**AIM OF THE EXERCISE**
Type out the entries below again, character for character.

**DATASET EXTRACT**
————

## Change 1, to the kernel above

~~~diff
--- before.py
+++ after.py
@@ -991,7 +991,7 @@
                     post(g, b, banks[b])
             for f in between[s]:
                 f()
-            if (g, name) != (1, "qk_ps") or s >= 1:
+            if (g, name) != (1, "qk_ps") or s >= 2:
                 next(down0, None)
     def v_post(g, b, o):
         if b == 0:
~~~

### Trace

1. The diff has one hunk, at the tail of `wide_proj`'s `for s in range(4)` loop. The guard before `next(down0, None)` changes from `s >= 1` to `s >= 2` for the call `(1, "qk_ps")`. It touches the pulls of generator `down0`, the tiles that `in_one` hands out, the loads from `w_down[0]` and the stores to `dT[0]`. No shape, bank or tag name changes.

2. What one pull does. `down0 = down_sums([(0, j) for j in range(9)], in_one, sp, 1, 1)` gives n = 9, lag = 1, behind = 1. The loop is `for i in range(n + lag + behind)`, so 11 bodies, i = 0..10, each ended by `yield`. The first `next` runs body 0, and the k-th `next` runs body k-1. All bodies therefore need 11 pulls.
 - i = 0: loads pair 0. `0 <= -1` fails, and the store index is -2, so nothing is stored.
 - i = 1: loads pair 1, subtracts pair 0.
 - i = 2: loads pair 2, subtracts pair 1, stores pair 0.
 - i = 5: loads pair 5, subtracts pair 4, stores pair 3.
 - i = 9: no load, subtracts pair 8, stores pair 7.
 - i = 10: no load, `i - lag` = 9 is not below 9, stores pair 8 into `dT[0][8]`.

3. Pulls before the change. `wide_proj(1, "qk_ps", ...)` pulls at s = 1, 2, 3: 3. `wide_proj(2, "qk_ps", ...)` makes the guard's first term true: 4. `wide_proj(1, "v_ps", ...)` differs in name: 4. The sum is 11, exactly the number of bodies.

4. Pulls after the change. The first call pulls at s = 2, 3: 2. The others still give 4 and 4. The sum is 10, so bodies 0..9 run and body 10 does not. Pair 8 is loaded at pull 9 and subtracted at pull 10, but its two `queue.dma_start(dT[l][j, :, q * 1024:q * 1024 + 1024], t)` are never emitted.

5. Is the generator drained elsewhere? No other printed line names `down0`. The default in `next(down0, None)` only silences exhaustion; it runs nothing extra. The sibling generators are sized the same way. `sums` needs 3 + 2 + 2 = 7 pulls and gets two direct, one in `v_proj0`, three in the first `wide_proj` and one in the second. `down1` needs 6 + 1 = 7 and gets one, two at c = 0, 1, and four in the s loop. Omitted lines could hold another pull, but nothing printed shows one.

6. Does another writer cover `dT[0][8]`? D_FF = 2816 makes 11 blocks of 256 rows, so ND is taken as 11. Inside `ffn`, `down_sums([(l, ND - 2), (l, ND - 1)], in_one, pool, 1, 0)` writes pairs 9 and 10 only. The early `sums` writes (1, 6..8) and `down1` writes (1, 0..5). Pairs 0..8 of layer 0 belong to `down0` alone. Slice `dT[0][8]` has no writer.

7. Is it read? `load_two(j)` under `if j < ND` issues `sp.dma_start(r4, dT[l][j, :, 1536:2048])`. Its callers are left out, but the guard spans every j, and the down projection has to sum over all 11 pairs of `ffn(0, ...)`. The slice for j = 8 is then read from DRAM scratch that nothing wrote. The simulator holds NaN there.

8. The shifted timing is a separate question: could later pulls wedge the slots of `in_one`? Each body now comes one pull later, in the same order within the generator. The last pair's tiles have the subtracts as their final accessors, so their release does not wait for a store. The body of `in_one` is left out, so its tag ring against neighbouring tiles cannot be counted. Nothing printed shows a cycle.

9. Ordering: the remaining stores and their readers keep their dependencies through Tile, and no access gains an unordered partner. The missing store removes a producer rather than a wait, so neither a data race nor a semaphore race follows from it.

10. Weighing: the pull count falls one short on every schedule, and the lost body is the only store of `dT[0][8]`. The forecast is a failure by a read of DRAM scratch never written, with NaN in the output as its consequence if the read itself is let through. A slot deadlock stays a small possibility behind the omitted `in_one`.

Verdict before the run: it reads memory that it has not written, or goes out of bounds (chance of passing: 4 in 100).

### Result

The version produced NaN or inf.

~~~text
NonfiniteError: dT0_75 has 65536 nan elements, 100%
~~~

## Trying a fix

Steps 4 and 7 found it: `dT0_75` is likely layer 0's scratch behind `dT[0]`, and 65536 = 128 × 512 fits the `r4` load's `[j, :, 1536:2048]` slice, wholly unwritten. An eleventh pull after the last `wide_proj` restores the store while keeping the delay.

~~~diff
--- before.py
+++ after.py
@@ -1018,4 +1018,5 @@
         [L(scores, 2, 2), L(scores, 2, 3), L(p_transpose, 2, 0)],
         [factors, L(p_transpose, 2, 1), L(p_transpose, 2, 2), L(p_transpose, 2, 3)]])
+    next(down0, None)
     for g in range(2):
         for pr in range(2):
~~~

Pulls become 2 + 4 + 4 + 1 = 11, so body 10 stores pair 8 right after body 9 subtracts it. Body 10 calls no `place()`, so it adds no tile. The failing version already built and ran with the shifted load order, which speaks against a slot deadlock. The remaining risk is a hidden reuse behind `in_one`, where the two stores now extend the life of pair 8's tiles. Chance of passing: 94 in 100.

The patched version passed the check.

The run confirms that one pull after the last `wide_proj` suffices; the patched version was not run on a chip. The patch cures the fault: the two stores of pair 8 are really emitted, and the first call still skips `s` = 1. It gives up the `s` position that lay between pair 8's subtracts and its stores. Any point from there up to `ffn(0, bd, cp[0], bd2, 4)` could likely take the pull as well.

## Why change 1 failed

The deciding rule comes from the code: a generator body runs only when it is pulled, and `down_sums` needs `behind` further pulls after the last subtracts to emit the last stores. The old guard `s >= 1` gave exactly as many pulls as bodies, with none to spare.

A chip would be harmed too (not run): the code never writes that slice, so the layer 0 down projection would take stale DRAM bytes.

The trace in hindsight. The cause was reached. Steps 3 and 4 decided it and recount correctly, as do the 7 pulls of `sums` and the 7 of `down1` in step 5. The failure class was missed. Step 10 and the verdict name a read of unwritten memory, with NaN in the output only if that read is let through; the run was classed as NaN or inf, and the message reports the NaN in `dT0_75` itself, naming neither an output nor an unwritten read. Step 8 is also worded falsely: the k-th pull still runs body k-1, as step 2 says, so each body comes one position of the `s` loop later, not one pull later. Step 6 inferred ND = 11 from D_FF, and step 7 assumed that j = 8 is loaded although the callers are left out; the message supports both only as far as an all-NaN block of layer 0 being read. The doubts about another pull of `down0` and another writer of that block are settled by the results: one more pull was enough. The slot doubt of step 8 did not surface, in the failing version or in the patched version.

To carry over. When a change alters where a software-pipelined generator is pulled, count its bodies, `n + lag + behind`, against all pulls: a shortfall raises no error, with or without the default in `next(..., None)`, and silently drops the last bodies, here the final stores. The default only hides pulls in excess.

————

**WRITTEN ANSWER**
## Change 1, to the kernel above

~~~diff
--- before.py
+++ after.py
@@ -991,7 +991,7 @@
                     post(g, b, banks[b])
             for f in between[s]:
                 f()
-            if (g, name) != (1, "qk_ps") or s >= 1:
+            if (g, name) != (1, "qk_ps") or s >= 2:
                 next(down0, None)
     def v_post(g, b, o):
         if b == 0:
~~~

### Trace

1. The diff has one hunk, at the tail of `wide_proj`'s `for s in range(4)` loop. The guard before `next(down0, None)` changes from `s >= 1` to `s >= 2` for the call `(1, "qk_ps")`. It touches the pulls of generator `down0`, the tiles that `in_one` hands out, the loads from `w_down[0]` and the stores to `dT[0]`. No shape, bank or tag name changes.

2. What one pull does. `down0 = down_sums([(0, j) for j in range(9)], in_one, sp, 1, 1)` gives n = 9, lag = 1, behind = 1. The loop is `for i in range(n + lag + behind)`, so 11 bodies, i = 0..10, each ended by `yield`. The first `next` runs body 0, and the k-th `next` runs body k-1. All bodies therefore need 11 pulls.
 - i = 0: loads pair 0. `0 <= -1` fails, and the store index is -2, so nothing is stored.
 - i = 1: loads pair 1, subtracts pair 0.
 - i = 2: loads pair 2, subtracts pair 1, stores pair 0.
 - i = 5: loads pair 5, subtracts pair 4, stores pair 3.
 - i = 9: no load, subtracts pair 8, stores pair 7.
 - i = 10: no load, `i - lag` = 9 is not below 9, stores pair 8 into `dT[0][8]`.

3. Pulls before the change. `wide_proj(1, "qk_ps", ...)` pulls at s = 1, 2, 3: 3. `wide_proj(2, "qk_ps", ...)` makes the guard's first term true: 4. `wide_proj(1, "v_ps", ...)` differs in name: 4. The sum is 11, exactly the number of bodies.

4. Pulls after the change. The first call pulls at s = 2, 3: 2. The others still give 4 and 4. The sum is 10, so bodies 0..9 run and body 10 does not. Pair 8 is loaded at pull 9 and subtracted at pull 10, but its two `queue.dma_start(dT[l][j, :, q * 1024:q * 1024 + 1024], t)` are never emitted.

5. Is the generator drained elsewhere? No other printed line names `down0`. The default in `next(down0, None)` only silences exhaustion; it runs nothing extra. The sibling generators are sized the same way. `sums` needs 3 + 2 + 2 = 7 pulls and gets two direct, one in `v_proj0`, three in the first `wide_proj` and one in the second. `down1` needs 6 + 1 = 7 and gets one, two at c = 0, 1, and four in the s loop. Omitted lines could hold another pull, but nothing printed shows one.

6. Does another writer cover `dT[0][8]`? D_FF = 2816 makes 11 blocks of 256 rows, so ND is taken as 11. Inside `ffn`, `down_sums([(l, ND - 2), (l, ND - 1)], in_one, pool, 1, 0)` writes pairs 9 and 10 only. The early `sums` writes (1, 6..8) and `down1` writes (1, 0..5). Pairs 0..8 of layer 0 belong to `down0` alone. Slice `dT[0][8]` has no writer.

7. Is it read? `load_two(j)` under `if j < ND` issues `sp.dma_start(r4, dT[l][j, :, 1536:2048])`. Its callers are left out, but the guard spans every j, and the down projection has to sum over all 11 pairs of `ffn(0, ...)`. The slice for j = 8 is then read from DRAM scratch that nothing wrote. The simulator holds NaN there.

8. The shifted timing is a separate question: could later pulls wedge the slots of `in_one`? Each body now comes one pull later, in the same order within the generator. The last pair's tiles have the subtracts as their final accessors, so their release does not wait for a store. The body of `in_one` is left out, so its tag ring against neighbouring tiles cannot be counted. Nothing printed shows a cycle.

9. Ordering: the remaining stores and their readers keep their dependencies through Tile, and no access gains an unordered partner. The missing store removes a producer rather than a wait, so neither a data race nor a semaphore race follows from it.

10. Weighing: the pull count falls one short on every schedule, and the lost body is the only store of `dT[0][8]`. The forecast is a failure by a read of DRAM scratch never written, with NaN in the output as its consequence if the read itself is let through. A slot deadlock stays a small possibility behind the omitted `in_one`.

Verdict before the run: it reads memory that it has not written, or goes out of bounds (chance of passing: 4 in 100).

### Result

The version produced NaN or inf.

~~~text
NonfiniteError: dT0_75 has 65536 nan elements, 100%
~~~

## Trying a fix

Steps 4 and 7 found it: `dT0_75` is likely layer 0's scratch behind `dT[0]`, and 65536 = 128 × 512 fits the `r4` load's `[j, :, 1536:2048]` slice, wholly unwritten. An eleventh pull after the last `wide_proj` restores the store while keeping the delay.

~~~diff
--- before.py
+++ after.py
@@ -1018,4 +1018,5 @@
         [L(scores, 2, 2), L(scores, 2, 3), L(p_transpose, 2, 0)],
         [factors, L(p_transpose, 2, 1), L(p_transpose, 2, 2), L(p_transpose, 2, 3)]])
+    next(down0, None)
     for g in range(2):
         for pr in range(2):
~~~

Pulls become 2 + 4 + 4 + 1 = 11, so body 10 stores pair 8 right after body 9 subtracts it. Body 10 calls no `place()`, so it adds no tile. The failing version already built and ran with the shifted load order, which speaks against a slot deadlock. The remaining risk is a hidden reuse behind `in_one`, where the two stores now extend the life of pair 8's tiles. Chance of passing: 94 in 100.

The patched version passed the check.

The run confirms that one pull after the last `wide_proj` suffices; the patched version was not run on a chip. The patch cures the fault: the two stores of pair 8 are really emitted, and the first call still skips `s` = 1. It gives up the `s` position that lay between pair 8's subtracts and its stores. Any point from there up to `ffn(0, bd, cp[0], bd2, 4)` could likely take the pull as well.

## Why change 1 failed

The deciding rule comes from the code: a generator body runs only when it is pulled, and `down_sums` needs `behind` further pulls after the last subtracts to emit the last stores. The old guard `s >= 1` gave exactly as many pulls as bodies, with none to spare.

A chip would be harmed too (not run): the code never writes that slice, so the layer 0 down projection would take stale DRAM bytes.

The trace in hindsight. The cause was reached. Steps 3 and 4 decided it and recount correctly, as do the 7 pulls of `sums` and the 7 of `down1` in step 5. The failure class was missed. Step 10 and the verdict name a read of unwritten memory, with NaN in the output only if that read is let through; the run was classed as NaN or inf, and the message reports the NaN in `dT0_75` itself, naming neither an output nor an unwritten read. Step 8 is also worded falsely: the k-th pull still runs body k-1, as step 2 says, so each body comes one position of the `s` loop later, not one pull later. Step 6 inferred ND = 11 from D_FF, and step 7 assumed that j = 8 is loaded although the callers are left out; the message supports both only as far as an all-NaN block of layer 0 being read. The doubts about another pull of `down0` and another writer of that block are settled by the results: one more pull was enough. The slot doubt of step 8 did not surface, in the failing version or in the patched version.

To carry over. When a change alters where a software-pipelined generator is pulled, count its bodies, `n + lag + behind`, against all pulls: a shortfall raises no error, with or without the default in `next(..., None)`, and silently drops the last bodies, here the final stores. The default only hides pulls in excess.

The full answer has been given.